** Opening Material provided block **
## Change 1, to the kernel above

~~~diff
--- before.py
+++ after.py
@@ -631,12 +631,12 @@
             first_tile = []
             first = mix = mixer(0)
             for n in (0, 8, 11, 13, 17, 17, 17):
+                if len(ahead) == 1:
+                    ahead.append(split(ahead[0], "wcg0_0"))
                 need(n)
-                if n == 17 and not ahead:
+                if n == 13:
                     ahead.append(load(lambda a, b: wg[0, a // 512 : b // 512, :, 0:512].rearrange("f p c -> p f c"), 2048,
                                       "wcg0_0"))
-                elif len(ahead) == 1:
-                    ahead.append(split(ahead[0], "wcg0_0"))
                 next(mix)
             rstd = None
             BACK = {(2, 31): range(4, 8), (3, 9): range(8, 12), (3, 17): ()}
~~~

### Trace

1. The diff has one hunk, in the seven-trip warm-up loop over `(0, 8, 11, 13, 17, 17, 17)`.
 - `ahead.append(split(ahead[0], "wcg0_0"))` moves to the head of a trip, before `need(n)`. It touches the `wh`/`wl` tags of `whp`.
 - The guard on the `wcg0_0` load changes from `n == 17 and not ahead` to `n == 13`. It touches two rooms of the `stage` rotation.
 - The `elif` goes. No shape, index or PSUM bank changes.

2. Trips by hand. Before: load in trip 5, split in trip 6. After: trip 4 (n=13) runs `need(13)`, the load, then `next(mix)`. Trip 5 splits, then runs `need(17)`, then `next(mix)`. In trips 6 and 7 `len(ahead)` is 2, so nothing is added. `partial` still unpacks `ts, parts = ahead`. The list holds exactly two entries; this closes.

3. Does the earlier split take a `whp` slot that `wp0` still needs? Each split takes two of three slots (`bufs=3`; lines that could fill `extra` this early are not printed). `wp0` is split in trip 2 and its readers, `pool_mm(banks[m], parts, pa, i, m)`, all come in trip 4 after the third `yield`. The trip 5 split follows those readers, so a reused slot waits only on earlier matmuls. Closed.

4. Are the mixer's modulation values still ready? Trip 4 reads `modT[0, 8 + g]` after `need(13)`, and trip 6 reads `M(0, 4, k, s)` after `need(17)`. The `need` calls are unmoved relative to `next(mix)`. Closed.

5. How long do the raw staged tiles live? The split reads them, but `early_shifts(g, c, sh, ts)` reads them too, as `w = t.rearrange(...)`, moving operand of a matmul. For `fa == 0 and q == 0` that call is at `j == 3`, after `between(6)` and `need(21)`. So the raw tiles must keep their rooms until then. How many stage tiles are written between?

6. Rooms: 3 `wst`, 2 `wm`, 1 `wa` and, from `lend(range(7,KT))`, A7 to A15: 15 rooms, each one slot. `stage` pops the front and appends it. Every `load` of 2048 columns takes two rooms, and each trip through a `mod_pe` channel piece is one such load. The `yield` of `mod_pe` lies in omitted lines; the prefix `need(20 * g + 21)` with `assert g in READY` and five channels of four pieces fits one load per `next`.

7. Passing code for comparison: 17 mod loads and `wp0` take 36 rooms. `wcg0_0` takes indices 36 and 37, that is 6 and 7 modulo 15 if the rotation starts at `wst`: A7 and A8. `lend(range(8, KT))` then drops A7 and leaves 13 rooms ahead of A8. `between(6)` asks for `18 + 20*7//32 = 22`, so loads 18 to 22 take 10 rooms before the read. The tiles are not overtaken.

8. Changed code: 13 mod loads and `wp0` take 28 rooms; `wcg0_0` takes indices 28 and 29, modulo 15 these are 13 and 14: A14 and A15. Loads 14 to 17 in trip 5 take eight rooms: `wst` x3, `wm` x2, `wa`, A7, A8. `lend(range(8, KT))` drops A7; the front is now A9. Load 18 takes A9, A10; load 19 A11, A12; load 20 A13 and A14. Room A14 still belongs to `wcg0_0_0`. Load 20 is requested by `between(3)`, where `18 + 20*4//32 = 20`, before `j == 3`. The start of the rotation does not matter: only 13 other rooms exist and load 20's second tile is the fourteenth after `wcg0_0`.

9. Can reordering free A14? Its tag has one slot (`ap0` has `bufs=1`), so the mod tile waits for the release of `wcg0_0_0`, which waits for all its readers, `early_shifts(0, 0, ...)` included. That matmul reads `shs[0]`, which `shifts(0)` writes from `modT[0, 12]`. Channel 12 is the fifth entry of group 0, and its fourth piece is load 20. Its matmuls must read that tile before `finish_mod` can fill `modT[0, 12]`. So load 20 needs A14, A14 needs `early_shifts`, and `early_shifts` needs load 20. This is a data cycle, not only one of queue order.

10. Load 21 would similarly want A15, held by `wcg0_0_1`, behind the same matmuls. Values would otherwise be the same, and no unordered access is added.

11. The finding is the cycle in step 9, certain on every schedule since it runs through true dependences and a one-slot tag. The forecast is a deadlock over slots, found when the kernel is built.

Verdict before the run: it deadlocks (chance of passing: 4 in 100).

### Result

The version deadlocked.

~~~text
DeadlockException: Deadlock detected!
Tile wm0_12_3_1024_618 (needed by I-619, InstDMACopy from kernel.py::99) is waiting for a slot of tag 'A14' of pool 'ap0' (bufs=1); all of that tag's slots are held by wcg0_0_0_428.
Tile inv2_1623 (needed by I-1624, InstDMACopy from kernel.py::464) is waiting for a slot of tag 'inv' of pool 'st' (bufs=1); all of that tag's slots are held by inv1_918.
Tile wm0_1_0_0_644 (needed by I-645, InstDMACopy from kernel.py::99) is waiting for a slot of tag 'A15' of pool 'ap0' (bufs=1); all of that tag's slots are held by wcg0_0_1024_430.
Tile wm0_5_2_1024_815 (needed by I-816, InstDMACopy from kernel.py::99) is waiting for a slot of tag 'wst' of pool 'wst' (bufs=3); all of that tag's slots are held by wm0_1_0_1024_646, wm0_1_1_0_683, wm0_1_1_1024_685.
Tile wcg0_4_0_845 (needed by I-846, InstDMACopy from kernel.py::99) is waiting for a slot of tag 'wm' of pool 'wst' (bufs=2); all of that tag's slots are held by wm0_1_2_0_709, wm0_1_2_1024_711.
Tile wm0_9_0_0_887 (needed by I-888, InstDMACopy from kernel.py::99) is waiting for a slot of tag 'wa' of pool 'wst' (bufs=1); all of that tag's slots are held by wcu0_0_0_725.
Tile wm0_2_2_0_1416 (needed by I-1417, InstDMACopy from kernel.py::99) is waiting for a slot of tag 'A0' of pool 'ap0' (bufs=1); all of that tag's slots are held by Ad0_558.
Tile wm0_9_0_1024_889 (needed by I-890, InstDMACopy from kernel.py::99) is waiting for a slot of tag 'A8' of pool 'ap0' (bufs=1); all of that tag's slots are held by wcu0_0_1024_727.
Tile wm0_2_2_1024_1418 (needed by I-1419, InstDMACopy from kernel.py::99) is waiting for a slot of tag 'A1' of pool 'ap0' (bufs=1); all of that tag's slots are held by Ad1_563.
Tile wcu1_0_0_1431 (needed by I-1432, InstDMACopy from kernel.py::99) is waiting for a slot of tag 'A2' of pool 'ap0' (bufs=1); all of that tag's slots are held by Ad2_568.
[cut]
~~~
** Closing Material provided block **
- [Exercise]: Output, exactly and with no other text, the line that contains "Tile inv2_1623 (needed" and all lines from there to the end of the records.

- [Written answer]:
Tile inv2_1623 (needed by I-1624, InstDMACopy from kernel.py::464) is waiting for a slot of tag 'inv' of pool 'st' (bufs=1); all of that tag's slots are held by inv1_918.
Tile wm0_1_0_0_644 (needed by I-645, InstDMACopy from kernel.py::99) is waiting for a slot of tag 'A15' of pool 'ap0' (bufs=1); all of that tag's slots are held by wcg0_0_1024_430.
Tile wm0_5_2_1024_815 (needed by I-816, InstDMACopy from kernel.py::99) is waiting for a slot of tag 'wst' of pool 'wst' (bufs=3); all of that tag's slots are held by wm0_1_0_1024_646, wm0_1_1_0_683, wm0_1_1_1024_685.
Tile wcg0_4_0_845 (needed by I-846, InstDMACopy from kernel.py::99) is waiting for a slot of tag 'wm' of pool 'wst' (bufs=2); all of that tag's slots are held by wm0_1_2_0_709, wm0_1_2_1024_711.
Tile wm0_9_0_0_887 (needed by I-888, InstDMACopy from kernel.py::99) is waiting for a slot of tag 'wa' of pool 'wst' (bufs=1); all of that tag's slots are held by wcu0_0_0_725.
Tile wm0_2_2_0_1416 (needed by I-1417, InstDMACopy from kernel.py::99) is waiting for a slot of tag 'A0' of pool 'ap0' (bufs=1); all of that tag's slots are held by Ad0_558.
Tile wm0_9_0_1024_889 (needed by I-890, InstDMACopy from kernel.py::99) is waiting for a slot of tag 'A8' of pool 'ap0' (bufs=1); all of that tag's slots are held by wcu0_0_1024_727.
Tile wm0_2_2_1024_1418 (needed by I-1419, InstDMACopy from kernel.py::99) is waiting for a slot of tag 'A1' of pool 'ap0' (bufs=1); all of that tag's slots are held by Ad1_563.
Tile wcu1_0_0_1431 (needed by I-1432, InstDMACopy from kernel.py::99) is waiting for a slot of tag 'A2' of pool 'ap0' (bufs=1); all of that tag's slots are held by Ad2_568.
[cut]
~~~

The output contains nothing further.